Your instructions —
Stop after the line with "gets its own"; until then, please copy every line of the records word for word from the first.
^^^^^^^^^^^^^^^^
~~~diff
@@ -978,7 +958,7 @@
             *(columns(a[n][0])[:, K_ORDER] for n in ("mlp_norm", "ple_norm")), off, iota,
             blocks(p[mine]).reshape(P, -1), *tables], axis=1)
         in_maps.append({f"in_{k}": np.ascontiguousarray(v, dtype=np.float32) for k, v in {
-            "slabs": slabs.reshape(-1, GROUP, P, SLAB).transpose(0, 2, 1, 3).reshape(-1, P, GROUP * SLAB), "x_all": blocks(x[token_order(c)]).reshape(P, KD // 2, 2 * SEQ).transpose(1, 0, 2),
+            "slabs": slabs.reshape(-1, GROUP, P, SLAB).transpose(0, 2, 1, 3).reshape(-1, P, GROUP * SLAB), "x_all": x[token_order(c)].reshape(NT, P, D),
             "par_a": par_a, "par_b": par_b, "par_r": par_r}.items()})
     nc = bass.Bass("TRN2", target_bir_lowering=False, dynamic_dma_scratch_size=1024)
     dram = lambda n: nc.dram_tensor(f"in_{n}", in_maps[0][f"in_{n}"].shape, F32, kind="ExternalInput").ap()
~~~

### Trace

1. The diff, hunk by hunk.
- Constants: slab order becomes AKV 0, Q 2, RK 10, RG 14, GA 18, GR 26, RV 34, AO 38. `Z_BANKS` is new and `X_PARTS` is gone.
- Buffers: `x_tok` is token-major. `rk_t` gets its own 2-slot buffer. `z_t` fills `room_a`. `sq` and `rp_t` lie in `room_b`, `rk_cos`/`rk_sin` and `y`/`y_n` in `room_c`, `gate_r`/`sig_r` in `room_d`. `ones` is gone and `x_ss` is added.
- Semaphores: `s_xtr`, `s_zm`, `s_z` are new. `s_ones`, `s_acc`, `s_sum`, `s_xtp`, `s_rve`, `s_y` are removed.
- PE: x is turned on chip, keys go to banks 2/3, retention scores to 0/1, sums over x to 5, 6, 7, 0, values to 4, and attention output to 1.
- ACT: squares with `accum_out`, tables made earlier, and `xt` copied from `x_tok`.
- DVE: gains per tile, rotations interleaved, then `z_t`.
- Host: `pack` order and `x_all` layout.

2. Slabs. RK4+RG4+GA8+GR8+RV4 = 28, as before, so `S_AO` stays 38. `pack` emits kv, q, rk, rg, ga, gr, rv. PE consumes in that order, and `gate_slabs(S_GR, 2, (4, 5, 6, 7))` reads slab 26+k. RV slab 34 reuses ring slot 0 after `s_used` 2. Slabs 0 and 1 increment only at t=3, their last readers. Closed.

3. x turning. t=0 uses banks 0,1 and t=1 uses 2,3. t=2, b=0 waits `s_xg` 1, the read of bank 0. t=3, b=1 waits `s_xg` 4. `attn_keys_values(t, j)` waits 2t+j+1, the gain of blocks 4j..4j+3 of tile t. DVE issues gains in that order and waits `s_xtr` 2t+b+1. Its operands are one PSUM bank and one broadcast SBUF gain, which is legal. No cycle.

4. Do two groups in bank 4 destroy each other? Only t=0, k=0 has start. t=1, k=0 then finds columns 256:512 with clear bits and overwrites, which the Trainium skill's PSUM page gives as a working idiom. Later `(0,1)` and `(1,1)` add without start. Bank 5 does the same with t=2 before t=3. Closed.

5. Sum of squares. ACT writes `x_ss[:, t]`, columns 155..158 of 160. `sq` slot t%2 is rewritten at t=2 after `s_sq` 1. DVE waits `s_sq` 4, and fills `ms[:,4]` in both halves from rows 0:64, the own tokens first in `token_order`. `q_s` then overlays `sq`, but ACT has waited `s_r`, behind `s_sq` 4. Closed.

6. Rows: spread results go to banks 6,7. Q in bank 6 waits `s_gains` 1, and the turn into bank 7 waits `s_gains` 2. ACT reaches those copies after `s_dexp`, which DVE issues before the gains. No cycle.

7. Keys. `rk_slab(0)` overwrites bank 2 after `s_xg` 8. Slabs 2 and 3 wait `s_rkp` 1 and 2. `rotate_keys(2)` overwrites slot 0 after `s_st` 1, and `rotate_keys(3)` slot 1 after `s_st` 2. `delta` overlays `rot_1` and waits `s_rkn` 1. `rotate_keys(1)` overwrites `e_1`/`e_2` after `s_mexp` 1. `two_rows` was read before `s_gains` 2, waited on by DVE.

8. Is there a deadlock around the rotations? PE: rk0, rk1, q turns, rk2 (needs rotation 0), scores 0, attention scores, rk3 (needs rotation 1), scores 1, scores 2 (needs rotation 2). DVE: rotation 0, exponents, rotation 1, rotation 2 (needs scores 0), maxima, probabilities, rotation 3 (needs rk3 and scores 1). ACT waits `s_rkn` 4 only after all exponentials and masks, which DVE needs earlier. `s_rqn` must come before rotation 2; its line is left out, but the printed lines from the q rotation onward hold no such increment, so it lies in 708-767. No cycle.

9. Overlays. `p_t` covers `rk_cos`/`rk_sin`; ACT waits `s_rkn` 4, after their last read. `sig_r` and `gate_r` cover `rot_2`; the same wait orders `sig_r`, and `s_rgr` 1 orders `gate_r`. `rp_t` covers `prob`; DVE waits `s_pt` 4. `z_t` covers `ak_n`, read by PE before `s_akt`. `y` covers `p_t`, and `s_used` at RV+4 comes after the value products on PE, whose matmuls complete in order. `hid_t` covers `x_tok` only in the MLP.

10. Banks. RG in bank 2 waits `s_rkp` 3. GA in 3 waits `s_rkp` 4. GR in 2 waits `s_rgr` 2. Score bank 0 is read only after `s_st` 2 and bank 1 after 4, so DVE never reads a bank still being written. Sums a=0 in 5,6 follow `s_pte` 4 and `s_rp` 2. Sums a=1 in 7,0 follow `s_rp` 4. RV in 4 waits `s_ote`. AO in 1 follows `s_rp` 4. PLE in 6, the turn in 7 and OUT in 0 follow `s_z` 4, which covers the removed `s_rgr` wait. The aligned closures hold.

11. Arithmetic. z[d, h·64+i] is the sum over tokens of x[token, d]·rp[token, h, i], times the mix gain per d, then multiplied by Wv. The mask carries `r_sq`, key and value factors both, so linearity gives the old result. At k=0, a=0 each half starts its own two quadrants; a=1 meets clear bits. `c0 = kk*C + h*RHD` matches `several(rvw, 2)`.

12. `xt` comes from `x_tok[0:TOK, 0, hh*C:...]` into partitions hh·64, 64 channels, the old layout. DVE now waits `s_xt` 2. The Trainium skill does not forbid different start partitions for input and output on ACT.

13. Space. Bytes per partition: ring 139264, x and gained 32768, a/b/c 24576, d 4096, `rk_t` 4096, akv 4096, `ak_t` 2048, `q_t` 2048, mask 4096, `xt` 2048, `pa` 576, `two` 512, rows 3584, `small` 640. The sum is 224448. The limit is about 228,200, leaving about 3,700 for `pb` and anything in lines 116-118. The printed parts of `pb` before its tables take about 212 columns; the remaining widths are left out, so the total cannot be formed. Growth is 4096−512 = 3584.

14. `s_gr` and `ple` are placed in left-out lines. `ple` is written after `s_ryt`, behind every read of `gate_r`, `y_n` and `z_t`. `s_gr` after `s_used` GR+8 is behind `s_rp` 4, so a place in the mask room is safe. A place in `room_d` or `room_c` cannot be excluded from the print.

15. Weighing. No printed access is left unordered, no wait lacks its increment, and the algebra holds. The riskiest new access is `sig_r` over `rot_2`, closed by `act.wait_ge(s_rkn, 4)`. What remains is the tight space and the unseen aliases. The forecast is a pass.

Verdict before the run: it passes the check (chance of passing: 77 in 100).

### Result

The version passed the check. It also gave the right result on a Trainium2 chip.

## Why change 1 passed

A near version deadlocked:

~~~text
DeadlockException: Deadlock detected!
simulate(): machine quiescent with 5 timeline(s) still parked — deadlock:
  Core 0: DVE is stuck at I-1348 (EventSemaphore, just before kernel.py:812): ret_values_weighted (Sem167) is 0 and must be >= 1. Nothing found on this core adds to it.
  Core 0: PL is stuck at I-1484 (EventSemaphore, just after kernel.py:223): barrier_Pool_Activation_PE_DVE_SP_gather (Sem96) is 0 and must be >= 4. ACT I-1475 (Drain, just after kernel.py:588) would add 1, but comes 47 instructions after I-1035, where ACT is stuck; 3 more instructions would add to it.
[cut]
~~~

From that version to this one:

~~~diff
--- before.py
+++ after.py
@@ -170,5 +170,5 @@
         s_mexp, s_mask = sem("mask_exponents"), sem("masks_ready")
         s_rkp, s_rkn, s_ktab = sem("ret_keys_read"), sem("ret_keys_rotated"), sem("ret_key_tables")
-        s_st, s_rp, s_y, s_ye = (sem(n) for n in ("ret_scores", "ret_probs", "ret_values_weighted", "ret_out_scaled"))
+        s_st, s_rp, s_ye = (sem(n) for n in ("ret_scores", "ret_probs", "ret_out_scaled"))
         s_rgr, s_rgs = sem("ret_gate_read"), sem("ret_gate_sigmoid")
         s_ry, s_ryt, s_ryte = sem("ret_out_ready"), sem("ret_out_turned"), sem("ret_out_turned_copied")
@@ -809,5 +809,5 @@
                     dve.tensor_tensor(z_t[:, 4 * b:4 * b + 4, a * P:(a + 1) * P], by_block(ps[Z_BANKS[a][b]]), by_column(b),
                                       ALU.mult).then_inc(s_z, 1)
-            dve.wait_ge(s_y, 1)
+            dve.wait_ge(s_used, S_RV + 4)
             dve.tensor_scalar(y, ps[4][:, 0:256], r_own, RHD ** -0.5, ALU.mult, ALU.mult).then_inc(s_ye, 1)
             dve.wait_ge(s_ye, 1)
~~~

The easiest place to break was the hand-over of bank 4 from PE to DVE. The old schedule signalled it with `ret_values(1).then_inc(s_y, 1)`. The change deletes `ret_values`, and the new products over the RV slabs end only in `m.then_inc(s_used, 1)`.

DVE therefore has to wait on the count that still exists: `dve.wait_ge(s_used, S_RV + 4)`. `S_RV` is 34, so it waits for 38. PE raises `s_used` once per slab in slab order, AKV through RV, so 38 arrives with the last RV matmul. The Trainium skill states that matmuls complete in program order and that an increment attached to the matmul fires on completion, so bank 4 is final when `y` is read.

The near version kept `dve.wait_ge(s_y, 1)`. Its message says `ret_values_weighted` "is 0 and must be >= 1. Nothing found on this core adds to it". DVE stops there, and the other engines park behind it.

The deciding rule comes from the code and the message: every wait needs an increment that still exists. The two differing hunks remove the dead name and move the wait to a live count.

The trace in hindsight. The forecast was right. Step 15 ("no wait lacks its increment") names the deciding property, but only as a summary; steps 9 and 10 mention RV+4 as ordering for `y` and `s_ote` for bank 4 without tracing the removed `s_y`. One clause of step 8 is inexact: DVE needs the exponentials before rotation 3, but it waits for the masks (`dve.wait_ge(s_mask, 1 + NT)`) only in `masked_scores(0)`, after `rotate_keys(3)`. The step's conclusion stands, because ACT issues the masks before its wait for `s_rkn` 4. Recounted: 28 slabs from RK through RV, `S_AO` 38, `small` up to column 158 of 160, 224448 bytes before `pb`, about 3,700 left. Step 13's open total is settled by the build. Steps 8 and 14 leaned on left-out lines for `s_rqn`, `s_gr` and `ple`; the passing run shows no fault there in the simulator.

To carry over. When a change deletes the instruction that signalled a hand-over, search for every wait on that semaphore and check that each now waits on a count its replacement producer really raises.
^^^^^^^^^^^^^^^^
Written answer —
~~~diff
@@ -978,7 +958,7 @@
             *(columns(a[n][0])[:, K_ORDER] for n in ("mlp_norm", "ple_norm")), off, iota,
             blocks(p[mine]).reshape(P, -1), *tables], axis=1)
         in_maps.append({f"in_{k}": np.ascontiguousarray(v, dtype=np.float32) for k, v in {
-            "slabs": slabs.reshape(-1, GROUP, P, SLAB).transpose(0, 2, 1, 3).reshape(-1, P, GROUP * SLAB), "x_all": blocks(x[token_order(c)]).reshape(P, KD // 2, 2 * SEQ).transpose(1, 0, 2),
+            "slabs": slabs.reshape(-1, GROUP, P, SLAB).transpose(0, 2, 1, 3).reshape(-1, P, GROUP * SLAB), "x_all": x[token_order(c)].reshape(NT, P, D),
             "par_a": par_a, "par_b": par_b, "par_r": par_r}.items()})
     nc = bass.Bass("TRN2", target_bir_lowering=False, dynamic_dma_scratch_size=1024)
     dram = lambda n: nc.dram_tensor(f"in_{n}", in_maps[0][f"in_{n}"].shape, F32, kind="ExternalInput").ap()
~~~

### Trace

1. The diff, hunk by hunk.
- Constants: slab order becomes AKV 0, Q 2, RK 10, RG 14, GA 18, GR 26, RV 34, AO 38. `Z_BANKS` is new and `X_PARTS` is gone.
- Buffers: `x_tok` is token-major. `rk_t` gets its own 2-slot buffer. `z_t` fills `room_a`. `sq` and `rp_t` lie in `room_b`, `rk_cos`/`rk_sin` and `y`/`y_n` in `room_c`, `gate_r`/`sig_r` in `room_d`. `ones` is gone and `x_ss` is added.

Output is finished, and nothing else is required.